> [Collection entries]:
============

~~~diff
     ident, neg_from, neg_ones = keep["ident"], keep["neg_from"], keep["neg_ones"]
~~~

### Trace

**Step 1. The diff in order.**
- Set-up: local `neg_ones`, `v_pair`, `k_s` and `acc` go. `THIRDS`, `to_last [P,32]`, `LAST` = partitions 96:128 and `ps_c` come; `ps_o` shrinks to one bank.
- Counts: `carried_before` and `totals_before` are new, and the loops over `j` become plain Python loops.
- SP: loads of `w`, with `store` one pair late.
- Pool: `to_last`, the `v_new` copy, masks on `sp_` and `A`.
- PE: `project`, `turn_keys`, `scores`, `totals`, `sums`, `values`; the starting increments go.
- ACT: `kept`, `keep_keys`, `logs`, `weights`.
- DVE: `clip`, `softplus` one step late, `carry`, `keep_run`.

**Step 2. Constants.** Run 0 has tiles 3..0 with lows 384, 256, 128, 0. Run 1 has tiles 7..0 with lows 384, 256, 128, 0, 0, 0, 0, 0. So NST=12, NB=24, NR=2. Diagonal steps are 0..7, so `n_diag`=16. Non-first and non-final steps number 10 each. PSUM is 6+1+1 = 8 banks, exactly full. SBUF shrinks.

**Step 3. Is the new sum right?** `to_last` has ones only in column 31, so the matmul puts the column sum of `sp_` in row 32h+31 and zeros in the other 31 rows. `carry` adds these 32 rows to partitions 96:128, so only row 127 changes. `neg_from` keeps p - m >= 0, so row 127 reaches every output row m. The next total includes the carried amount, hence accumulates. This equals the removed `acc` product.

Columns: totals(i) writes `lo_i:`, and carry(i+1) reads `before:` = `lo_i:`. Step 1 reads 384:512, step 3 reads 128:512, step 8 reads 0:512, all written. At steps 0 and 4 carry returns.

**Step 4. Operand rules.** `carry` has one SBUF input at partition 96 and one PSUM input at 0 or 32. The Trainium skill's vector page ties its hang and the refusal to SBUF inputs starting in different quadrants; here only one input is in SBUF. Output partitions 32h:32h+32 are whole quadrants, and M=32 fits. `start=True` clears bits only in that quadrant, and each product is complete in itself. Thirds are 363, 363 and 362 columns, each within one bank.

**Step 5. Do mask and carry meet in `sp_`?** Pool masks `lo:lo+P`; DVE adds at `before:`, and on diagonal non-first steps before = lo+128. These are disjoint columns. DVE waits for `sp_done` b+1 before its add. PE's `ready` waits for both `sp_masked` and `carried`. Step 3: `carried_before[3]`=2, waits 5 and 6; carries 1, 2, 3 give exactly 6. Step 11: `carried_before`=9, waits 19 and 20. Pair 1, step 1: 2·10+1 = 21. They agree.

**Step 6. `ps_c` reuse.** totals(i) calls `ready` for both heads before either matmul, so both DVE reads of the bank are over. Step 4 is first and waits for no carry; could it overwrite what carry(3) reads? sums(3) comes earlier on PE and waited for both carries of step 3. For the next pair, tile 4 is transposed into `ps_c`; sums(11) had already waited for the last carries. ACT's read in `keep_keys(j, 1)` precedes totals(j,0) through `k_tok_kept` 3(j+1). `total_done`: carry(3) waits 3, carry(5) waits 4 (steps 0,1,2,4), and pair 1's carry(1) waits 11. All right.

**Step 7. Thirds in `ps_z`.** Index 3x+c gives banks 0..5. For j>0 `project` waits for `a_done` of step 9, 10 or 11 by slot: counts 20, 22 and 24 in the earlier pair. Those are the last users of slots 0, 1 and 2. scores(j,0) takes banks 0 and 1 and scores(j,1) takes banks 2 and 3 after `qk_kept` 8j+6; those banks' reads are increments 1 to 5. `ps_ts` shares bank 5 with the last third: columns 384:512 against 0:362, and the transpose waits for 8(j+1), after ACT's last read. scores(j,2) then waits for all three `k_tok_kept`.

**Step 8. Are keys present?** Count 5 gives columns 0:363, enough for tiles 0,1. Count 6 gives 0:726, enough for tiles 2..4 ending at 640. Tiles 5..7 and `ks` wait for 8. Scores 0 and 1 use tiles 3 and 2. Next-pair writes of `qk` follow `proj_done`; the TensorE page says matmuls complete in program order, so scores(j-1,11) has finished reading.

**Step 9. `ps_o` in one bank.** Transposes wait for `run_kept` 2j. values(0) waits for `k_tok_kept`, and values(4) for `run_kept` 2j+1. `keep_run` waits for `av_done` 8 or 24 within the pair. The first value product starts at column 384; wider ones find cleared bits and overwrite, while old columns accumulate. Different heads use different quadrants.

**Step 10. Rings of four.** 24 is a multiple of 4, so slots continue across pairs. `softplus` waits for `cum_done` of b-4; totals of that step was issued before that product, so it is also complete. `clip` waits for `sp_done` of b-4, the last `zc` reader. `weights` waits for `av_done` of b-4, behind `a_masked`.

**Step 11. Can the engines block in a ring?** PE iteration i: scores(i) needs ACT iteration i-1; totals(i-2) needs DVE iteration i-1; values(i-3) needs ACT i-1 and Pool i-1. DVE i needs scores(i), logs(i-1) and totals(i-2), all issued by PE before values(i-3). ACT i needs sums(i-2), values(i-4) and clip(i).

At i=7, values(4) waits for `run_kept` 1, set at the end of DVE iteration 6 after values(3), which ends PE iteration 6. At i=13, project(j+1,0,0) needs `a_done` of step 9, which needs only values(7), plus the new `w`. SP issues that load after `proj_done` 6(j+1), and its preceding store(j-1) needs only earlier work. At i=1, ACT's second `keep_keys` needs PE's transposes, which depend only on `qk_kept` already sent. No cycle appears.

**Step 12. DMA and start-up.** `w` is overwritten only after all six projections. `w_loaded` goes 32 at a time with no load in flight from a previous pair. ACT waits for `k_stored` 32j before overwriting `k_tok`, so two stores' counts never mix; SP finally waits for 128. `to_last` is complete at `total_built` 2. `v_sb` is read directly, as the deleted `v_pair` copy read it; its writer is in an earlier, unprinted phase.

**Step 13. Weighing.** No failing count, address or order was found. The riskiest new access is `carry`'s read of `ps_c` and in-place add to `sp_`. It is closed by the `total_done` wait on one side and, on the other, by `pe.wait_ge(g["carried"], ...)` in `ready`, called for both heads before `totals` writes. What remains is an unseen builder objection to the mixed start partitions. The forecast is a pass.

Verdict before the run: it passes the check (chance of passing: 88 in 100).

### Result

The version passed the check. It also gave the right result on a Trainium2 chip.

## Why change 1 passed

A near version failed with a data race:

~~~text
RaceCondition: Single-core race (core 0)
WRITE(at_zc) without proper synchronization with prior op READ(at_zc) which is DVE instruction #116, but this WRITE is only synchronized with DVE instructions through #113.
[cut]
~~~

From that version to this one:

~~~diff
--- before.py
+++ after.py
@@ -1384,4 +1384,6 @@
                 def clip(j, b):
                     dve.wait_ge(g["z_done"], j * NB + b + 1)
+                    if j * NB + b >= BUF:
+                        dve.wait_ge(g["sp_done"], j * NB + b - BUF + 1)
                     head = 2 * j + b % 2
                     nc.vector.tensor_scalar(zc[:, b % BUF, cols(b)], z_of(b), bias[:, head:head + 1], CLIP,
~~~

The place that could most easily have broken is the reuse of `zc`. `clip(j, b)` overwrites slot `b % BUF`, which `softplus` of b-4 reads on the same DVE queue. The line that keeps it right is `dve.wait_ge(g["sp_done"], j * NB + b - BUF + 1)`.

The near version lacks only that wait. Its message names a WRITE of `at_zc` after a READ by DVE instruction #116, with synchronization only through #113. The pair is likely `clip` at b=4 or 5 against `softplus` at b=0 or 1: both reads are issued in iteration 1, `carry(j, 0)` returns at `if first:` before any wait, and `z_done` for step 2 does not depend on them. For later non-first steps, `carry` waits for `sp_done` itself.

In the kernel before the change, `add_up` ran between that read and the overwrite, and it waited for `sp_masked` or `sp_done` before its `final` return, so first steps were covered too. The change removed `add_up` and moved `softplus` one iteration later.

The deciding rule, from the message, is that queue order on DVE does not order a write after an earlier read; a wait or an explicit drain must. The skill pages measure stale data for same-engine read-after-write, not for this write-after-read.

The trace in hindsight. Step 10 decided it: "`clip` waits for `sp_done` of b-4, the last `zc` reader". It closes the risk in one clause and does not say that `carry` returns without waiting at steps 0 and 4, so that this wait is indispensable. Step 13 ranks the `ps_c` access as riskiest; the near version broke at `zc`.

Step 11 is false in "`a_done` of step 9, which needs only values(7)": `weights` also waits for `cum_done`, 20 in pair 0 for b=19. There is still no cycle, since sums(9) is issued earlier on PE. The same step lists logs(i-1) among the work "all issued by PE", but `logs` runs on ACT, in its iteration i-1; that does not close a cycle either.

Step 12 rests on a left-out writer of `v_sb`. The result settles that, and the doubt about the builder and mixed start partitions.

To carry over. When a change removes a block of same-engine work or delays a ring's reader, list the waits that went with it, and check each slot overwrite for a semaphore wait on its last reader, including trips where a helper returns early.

============

Retype exactly, and only, the lines above from the one where "copy, masks on" occurs up to and including the one where "within one bank." occurs.

- Pool: `to_last`, the `v_new` copy, masks on `sp_` and `A`.
- PE: `project`, `turn_keys`, `scores`, `totals`, `sums`, `values`; the starting increments go.
- ACT: `kept`, `keep_keys`, `logs`, `weights`.
- DVE: `clip`, `softplus` one step late, `carry`, `keep_run`.

**Step 2. Constants.** Run 0 has tiles 3..0 with lows 384, 256, 128, 0. Run 1 has tiles 7..0 with lows 384, 256, 128, 0, 0, 0, 0, 0. So NST=12, NB=24, NR=2. Diagonal steps are 0..7, so `n_diag`=16. Non-first and non-final steps number 10 each. PSUM is 6+1+1 = 8 banks, exactly full. SBUF shrinks.

**Step 3. Is the new sum right?** `to_last` has ones only in column 31, so the matmul puts the column sum of `sp_` in row 32h+31 and zeros in the other 31 rows. `carry` adds these 32 rows to partitions 96:128, so only row 127 changes. `neg_from` keeps p - m >= 0, so row 127 reaches every output row m. The next total includes the carried amount, hence accumulates. This equals the removed `acc` product.

Columns: totals(i) writes `lo_i:`, and carry(i+1) reads `before:` = `lo_i:`. Step 1 reads 384:512, step 3 reads 128:512, step 8 reads 0:512, all written. At steps 0 and 4 carry returns.

**Step 4. Operand rules.** `carry` has one SBUF input at partition 96 and one PSUM input at 0 or 32. The Trainium skill's vector page ties its hang and the refusal to SBUF inputs starting in different quadrants; here only one input is in SBUF. Output partitions 32h:32h+32 are whole quadrants, and M=32 fits. `start=True` clears bits only in that quadrant, and each product is complete in itself. Thirds are 363, 363 and 362 columns, each within one bank.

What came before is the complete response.